**EXERCISE AIM**
Set down, please, exactly the lines below that run from the line with "7. Can the loop stall?" to the line with "- u=0: DVE does", both lines included.

**DATA FOR ANALYSIS**
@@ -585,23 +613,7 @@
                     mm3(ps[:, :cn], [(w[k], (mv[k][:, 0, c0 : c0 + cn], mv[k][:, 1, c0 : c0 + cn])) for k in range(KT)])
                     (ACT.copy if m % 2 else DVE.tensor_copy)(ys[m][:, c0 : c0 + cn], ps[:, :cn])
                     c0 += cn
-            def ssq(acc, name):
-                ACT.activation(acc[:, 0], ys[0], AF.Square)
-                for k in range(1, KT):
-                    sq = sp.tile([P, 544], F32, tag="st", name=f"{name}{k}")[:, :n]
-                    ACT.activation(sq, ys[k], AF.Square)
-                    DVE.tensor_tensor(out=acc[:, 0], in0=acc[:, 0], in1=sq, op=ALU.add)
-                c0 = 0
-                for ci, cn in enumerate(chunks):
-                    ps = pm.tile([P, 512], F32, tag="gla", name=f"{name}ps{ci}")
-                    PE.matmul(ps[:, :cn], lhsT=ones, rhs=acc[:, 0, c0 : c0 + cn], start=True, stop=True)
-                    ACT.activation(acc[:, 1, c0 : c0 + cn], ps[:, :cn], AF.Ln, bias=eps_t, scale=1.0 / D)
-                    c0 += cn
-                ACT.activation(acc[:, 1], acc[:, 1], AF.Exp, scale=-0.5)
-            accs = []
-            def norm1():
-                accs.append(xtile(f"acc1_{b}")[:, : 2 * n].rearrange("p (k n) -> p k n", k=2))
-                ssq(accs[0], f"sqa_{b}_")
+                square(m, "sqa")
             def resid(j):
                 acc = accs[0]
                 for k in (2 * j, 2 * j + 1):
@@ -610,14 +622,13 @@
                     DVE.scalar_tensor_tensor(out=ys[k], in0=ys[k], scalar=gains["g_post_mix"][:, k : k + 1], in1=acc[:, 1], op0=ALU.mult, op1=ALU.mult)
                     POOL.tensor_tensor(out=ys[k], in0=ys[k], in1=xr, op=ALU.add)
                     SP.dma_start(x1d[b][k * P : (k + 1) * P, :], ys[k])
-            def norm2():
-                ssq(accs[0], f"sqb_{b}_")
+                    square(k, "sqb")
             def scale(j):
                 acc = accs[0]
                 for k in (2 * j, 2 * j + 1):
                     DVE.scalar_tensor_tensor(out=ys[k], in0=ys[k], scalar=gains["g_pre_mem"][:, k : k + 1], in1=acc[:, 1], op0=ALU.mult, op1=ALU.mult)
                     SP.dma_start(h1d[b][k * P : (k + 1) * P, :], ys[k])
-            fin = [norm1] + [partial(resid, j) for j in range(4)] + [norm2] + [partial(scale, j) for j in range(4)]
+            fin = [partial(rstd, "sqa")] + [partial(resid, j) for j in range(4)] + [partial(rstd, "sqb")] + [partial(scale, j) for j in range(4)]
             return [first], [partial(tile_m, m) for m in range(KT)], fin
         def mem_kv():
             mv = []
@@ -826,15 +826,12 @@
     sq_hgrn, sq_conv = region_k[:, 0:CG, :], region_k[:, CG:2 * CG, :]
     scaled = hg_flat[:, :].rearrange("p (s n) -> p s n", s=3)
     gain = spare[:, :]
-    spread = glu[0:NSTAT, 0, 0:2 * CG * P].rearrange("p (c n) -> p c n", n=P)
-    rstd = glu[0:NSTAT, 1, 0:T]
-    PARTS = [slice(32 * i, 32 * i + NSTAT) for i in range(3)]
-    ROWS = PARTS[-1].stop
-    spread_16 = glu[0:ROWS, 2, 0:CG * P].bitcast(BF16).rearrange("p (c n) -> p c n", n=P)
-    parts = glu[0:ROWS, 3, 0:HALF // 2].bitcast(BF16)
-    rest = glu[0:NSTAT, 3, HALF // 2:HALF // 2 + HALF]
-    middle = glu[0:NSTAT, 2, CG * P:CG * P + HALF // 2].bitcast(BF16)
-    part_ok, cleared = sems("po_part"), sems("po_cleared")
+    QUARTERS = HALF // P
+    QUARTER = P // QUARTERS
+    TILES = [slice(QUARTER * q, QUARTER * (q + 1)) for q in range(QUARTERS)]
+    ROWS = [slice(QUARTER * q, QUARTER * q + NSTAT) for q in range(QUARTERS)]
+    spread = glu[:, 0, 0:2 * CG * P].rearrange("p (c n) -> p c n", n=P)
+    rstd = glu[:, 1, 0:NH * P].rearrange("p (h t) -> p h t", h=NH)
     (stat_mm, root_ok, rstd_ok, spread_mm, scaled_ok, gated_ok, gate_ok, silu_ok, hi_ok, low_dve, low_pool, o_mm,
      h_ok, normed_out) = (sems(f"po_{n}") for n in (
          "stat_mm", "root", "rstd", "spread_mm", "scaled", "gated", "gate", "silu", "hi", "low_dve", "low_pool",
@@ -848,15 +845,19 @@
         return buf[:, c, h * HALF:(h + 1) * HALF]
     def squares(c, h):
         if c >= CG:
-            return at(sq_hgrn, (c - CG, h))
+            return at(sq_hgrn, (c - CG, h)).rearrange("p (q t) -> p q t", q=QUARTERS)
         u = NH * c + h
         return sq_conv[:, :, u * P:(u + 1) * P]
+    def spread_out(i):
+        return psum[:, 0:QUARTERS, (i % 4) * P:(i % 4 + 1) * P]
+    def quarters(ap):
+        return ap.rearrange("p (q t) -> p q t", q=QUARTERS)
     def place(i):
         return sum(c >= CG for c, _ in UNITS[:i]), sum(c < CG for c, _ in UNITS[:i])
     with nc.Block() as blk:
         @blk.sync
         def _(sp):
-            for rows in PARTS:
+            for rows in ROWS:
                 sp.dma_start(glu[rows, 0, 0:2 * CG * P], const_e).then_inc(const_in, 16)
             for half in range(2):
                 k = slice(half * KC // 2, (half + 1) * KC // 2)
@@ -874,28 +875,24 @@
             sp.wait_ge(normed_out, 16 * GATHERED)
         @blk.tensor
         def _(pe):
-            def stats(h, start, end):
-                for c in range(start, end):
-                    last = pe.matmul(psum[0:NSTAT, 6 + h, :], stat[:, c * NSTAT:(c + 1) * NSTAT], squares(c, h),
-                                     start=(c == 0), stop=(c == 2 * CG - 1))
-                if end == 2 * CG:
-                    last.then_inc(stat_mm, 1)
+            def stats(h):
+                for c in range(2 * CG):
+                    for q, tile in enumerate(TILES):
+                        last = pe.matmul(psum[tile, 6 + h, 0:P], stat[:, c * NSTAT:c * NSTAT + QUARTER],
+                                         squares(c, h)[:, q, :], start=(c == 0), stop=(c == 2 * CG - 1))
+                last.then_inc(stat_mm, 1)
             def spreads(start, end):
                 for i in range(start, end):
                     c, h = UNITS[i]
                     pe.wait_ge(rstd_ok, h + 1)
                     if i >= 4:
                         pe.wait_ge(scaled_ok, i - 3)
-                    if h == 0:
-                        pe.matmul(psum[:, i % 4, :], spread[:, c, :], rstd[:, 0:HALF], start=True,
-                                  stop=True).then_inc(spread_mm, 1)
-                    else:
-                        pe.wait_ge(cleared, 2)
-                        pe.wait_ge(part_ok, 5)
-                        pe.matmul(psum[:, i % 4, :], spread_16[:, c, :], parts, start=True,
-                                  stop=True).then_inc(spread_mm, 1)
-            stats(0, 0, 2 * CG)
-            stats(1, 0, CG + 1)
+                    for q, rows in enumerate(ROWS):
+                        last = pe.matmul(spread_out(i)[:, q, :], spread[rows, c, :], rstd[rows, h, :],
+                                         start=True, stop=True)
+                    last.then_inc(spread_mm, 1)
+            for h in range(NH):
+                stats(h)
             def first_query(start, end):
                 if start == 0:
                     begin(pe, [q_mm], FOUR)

==

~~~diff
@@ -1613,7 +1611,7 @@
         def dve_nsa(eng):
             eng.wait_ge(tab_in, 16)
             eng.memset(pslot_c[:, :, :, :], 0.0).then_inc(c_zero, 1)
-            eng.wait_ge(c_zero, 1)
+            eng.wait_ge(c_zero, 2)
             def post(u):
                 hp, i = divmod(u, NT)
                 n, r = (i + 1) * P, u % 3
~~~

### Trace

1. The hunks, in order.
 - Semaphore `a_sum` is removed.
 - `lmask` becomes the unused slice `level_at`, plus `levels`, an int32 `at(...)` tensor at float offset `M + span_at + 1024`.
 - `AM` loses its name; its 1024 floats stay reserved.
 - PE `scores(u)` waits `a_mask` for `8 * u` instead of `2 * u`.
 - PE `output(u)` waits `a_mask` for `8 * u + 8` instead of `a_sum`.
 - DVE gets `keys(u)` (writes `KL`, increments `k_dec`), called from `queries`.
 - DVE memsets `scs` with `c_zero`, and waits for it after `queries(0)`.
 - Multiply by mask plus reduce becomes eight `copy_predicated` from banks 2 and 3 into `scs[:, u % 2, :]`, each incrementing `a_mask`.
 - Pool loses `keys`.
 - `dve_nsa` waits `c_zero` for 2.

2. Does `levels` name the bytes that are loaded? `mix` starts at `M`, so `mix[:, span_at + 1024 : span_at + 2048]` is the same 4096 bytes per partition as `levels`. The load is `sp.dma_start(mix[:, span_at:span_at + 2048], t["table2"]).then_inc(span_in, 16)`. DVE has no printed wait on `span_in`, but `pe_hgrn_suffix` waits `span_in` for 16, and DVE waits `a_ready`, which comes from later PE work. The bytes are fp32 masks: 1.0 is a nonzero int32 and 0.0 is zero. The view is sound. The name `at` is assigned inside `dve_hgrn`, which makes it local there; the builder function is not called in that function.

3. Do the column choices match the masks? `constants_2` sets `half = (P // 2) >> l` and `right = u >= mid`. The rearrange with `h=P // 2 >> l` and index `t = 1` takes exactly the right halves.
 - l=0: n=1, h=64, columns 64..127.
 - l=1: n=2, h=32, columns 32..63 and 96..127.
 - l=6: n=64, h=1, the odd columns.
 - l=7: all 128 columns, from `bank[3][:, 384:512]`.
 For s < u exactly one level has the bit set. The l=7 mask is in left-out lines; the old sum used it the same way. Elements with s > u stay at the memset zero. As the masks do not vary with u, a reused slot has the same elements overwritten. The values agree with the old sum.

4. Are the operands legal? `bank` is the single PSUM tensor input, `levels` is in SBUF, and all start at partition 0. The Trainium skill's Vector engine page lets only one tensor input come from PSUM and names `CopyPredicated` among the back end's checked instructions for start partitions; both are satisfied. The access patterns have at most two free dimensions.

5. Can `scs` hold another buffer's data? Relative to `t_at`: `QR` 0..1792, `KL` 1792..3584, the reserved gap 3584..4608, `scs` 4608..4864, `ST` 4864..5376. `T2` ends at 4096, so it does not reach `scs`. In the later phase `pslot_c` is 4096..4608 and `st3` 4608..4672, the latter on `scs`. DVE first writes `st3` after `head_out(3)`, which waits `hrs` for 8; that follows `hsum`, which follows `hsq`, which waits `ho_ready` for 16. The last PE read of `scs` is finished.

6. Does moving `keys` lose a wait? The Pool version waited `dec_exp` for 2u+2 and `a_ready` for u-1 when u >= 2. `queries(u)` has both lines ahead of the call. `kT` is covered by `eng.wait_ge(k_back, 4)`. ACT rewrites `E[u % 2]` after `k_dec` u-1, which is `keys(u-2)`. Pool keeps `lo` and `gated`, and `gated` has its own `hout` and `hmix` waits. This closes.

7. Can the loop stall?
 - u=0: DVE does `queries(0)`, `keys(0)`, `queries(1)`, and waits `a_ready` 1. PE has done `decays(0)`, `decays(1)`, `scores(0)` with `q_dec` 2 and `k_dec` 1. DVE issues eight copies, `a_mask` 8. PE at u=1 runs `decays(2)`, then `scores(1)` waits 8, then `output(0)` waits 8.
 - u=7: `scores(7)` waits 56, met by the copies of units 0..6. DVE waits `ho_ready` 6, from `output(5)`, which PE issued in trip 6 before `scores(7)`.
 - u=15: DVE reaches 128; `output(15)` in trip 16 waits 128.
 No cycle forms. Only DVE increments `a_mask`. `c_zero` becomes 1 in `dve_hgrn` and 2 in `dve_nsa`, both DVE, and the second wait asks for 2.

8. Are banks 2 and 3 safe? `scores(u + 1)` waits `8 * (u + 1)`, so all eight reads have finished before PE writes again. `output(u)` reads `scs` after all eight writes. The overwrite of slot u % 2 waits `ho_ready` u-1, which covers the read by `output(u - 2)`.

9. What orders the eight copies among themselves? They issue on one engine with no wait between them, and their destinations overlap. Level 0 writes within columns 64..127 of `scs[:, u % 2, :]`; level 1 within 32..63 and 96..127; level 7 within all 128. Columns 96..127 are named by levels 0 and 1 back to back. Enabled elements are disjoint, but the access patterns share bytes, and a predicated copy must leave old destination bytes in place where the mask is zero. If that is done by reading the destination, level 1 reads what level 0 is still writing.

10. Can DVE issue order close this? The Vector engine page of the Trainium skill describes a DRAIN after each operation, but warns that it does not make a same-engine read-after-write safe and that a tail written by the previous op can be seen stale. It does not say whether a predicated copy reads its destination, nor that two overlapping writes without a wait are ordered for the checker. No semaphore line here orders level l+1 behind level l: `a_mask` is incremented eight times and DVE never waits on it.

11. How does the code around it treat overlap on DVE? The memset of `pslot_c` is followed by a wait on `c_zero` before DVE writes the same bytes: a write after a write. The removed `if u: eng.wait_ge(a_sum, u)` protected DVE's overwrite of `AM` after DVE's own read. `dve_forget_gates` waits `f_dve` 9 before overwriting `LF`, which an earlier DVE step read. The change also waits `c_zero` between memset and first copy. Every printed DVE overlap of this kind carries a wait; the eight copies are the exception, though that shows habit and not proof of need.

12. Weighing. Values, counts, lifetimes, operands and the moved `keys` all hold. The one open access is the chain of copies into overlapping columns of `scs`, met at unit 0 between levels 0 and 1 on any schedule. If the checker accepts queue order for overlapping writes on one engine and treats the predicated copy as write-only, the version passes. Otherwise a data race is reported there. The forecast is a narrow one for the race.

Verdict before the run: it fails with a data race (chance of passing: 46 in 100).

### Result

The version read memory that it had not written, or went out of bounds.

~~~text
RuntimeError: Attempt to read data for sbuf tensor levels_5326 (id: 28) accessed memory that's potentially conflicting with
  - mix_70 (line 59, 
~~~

**SOLUTION TO THIS PROBLEM**
7. Can the loop stall?
 - u=0: DVE does `queries(0)`, `keys(0)`, `queries(1)`, and waits `a_ready` 1. PE has done `decays(0)`, `decays(1)`, `scores(0)` with `q_dec` 2 and `k_dec` 1. DVE issues eight copies, `a_mask` 8. PE at u=1 runs `decays(2)`, then `scores(1)` waits 8, then `output(0)` waits 8.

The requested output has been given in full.